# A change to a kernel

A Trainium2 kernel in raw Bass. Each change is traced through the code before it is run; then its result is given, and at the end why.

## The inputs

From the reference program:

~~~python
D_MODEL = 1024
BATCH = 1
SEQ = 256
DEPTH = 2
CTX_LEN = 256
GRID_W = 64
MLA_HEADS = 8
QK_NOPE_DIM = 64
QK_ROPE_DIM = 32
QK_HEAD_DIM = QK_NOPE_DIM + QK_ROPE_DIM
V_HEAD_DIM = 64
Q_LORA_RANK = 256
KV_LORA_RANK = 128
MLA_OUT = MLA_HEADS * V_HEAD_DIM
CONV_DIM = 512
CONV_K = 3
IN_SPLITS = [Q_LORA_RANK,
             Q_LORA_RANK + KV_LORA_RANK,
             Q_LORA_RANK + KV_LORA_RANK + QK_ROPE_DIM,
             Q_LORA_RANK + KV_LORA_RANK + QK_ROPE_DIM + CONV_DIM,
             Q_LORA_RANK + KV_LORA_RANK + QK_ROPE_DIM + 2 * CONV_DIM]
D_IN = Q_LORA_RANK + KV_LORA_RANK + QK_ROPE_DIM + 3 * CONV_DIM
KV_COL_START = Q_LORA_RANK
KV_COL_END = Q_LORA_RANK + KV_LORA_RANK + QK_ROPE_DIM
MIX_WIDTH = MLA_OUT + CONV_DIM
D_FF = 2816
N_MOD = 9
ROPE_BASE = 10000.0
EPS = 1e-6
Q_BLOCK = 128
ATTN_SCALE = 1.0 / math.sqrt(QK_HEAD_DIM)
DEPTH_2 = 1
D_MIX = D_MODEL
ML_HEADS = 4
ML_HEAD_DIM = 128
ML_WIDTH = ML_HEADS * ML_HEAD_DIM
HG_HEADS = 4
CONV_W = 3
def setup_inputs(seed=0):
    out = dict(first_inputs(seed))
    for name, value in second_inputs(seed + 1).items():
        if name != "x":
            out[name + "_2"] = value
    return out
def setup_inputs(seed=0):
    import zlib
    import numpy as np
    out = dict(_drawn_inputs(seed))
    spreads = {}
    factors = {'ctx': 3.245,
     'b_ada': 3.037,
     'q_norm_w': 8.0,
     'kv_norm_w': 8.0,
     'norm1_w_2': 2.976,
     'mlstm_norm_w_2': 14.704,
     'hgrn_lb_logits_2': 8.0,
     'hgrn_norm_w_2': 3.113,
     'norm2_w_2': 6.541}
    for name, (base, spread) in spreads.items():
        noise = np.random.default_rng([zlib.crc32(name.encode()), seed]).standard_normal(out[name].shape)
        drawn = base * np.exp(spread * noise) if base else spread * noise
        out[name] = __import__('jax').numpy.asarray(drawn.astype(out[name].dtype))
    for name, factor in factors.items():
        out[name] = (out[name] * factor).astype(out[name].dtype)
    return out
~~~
■ ■ ■ ■ ■ ■ ■
→ Task to complete:
Among the records above, repeat exactly the line with "import numpy as np", the line with "for name, factor", and every line in between, and only those.

→ Reply:
    import numpy as np
    out = dict(_drawn_inputs(seed))
    spreads = {}
    factors = {'ctx': 3.245,
     'b_ada': 3.037,
     'q_norm_w': 8.0,
     'kv_norm_w': 8.0,
     'norm1_w_2': 2.976,
     'mlstm_norm_w_2': 14.704,
     'hgrn_lb_logits_2': 8.0,
     'hgrn_norm_w_2': 3.113,
     'norm2_w_2': 6.541}
    for name, (base, spread) in spreads.items():
        noise = np.random.default_rng([zlib.crc32(name.encode()), seed]).standard_normal(out[name].shape)
        drawn = base * np.exp(spread * noise) if base else spread * noise
        out[name] = __import__('jax').numpy.asarray(drawn.astype(out[name].dtype))
    for name, factor in factors.items():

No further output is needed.